▸ **WHAT NEEDS TO BE DONE**: Take the lines below beginning at the line that has "This version gathers" and stopping after the line that has "The deciding rule, that", and print them exactly as they are, with no other lines.

Collection entries:
-------
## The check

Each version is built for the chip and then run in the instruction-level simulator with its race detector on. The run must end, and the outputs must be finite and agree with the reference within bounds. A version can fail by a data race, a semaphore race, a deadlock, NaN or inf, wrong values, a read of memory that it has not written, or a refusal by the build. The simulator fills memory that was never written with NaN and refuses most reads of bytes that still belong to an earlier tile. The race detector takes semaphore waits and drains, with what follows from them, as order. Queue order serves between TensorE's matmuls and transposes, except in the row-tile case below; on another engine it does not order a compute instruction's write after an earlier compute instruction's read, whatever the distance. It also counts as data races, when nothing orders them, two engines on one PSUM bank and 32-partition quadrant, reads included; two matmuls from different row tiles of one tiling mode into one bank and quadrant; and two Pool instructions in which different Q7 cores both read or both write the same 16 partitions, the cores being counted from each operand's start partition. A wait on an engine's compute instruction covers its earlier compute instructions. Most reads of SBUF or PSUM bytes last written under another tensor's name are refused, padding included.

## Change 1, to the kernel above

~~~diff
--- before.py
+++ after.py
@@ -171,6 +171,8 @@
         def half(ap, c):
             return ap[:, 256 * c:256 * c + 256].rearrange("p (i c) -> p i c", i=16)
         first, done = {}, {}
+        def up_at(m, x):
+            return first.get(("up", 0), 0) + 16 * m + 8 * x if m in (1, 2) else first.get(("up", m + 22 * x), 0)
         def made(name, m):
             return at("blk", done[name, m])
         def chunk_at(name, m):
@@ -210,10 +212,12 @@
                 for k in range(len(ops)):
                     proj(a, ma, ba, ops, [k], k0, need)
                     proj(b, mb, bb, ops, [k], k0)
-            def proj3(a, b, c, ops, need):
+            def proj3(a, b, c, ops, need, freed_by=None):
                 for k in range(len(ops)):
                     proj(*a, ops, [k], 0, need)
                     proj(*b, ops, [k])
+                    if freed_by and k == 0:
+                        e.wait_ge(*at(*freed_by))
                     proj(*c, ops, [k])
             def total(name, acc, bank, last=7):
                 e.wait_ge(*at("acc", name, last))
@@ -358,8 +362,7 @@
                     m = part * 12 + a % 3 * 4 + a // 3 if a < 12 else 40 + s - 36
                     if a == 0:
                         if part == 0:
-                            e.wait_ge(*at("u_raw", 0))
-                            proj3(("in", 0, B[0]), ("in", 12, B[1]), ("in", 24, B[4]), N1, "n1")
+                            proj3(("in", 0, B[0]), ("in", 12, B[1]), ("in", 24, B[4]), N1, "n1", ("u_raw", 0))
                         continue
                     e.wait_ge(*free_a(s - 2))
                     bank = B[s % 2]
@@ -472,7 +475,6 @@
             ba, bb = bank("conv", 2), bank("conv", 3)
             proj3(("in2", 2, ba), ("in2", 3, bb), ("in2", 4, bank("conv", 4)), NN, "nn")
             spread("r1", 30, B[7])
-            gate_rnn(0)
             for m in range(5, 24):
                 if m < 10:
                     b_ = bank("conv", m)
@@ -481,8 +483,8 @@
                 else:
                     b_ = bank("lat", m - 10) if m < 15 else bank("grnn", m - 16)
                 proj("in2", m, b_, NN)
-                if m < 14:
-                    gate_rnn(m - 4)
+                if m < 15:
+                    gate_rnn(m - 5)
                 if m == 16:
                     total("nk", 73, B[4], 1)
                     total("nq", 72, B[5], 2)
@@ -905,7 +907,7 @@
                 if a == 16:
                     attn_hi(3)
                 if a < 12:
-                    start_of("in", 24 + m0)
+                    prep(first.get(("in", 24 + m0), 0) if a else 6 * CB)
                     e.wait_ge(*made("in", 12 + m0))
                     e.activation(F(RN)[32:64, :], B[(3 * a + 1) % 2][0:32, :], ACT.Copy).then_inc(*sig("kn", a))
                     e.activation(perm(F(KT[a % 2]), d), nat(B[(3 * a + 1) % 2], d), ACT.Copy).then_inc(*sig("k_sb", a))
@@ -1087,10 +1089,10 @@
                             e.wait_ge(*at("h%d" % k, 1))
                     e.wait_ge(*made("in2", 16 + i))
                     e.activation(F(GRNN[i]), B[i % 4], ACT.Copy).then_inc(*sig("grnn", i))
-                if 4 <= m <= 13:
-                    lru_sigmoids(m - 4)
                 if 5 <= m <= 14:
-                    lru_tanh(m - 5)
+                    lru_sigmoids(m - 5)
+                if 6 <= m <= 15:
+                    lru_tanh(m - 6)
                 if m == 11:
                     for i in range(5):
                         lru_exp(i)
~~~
-------
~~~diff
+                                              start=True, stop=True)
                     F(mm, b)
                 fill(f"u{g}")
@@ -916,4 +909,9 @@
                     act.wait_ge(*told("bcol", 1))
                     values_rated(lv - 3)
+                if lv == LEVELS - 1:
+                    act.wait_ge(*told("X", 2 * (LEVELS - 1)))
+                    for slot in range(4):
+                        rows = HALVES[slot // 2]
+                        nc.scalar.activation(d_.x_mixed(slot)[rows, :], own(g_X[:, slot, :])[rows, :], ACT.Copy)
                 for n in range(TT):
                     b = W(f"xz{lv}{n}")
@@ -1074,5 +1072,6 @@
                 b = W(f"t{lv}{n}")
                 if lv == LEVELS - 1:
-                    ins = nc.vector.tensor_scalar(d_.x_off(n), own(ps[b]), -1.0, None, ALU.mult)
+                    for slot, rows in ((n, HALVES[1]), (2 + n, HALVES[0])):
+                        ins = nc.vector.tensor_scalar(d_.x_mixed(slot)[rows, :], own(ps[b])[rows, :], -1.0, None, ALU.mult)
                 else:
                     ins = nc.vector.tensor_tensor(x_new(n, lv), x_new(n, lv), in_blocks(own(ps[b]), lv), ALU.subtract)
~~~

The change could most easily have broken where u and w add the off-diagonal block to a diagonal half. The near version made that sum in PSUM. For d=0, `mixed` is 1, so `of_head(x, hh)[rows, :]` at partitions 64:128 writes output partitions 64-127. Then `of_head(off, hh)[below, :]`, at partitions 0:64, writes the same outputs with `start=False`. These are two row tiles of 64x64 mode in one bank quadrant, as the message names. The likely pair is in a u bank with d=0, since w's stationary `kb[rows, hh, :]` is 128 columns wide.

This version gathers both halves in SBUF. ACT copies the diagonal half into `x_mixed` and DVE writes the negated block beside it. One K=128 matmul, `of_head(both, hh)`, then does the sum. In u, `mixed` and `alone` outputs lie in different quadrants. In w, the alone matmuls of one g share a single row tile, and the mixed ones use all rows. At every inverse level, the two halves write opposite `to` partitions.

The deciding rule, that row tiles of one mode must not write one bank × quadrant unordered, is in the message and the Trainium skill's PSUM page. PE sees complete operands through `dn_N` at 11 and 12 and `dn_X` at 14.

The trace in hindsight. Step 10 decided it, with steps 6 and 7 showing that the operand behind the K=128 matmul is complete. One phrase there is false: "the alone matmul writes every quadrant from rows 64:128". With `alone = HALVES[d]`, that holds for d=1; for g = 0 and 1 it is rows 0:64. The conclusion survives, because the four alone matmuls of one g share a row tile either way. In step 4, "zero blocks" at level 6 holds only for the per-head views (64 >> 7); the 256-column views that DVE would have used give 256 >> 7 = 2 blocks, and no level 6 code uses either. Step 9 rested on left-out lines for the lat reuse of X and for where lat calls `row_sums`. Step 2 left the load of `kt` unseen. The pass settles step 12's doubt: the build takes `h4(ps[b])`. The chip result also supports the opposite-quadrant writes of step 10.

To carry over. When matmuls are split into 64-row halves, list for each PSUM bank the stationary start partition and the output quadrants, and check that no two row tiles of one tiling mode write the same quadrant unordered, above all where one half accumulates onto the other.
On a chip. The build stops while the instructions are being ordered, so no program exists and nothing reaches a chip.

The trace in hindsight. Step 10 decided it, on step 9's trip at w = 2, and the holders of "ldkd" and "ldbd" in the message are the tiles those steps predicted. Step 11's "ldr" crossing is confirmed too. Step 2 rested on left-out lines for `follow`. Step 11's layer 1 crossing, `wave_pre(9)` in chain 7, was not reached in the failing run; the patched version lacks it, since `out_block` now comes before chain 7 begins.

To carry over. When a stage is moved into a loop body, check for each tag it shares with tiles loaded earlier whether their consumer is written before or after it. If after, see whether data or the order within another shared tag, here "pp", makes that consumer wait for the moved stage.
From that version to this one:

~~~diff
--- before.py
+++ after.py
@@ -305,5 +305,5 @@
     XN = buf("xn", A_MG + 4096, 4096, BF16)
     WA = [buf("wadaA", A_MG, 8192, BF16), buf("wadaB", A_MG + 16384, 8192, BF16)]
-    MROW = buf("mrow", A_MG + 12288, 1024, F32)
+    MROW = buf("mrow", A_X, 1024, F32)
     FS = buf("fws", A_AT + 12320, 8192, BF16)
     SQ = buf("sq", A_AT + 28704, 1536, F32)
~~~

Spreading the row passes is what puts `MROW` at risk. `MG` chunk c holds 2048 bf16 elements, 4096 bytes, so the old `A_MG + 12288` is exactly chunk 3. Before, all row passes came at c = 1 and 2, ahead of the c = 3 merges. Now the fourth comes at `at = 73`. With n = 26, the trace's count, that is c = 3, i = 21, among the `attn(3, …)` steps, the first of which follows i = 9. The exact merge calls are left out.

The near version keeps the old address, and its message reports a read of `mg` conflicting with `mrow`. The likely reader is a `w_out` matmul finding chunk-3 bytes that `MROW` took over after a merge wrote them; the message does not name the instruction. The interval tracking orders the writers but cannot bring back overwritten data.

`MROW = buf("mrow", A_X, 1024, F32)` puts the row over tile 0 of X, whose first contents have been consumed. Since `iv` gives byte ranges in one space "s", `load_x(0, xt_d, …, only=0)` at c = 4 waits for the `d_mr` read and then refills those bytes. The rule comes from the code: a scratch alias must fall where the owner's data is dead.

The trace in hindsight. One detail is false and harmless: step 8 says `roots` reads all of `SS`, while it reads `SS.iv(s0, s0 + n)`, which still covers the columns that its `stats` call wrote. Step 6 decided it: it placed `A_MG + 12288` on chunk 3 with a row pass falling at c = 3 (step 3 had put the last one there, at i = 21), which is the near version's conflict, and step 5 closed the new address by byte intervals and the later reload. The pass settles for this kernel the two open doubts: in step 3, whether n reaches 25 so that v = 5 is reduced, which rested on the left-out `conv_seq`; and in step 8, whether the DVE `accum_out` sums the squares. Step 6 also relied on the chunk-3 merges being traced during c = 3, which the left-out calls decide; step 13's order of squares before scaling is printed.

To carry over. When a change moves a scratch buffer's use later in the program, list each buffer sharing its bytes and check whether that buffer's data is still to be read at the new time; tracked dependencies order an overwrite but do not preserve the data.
-------
▸ **SOLUTION TO THIS PROBLEM**:
This version gathers both halves in SBUF. ACT copies the diagonal half into `x_mixed` and DVE writes the negated block beside it. One K=128 matmul, `of_head(both, hh)`, then does the sum. In u, `mixed` and `alone` outputs lie in different quadrants. In w, the alone matmuls of one g share a single row tile, and the mixed ones use all rows. At every inverse level, the two halves write opposite `to` partitions.

The deciding rule, that row tiles of one mode must not write one bank × quadrant unordered, is in the message and the Trainium skill's PSUM page. PE sees complete operands through `dn_N` at 11 and 12 and `dn_X` at 14.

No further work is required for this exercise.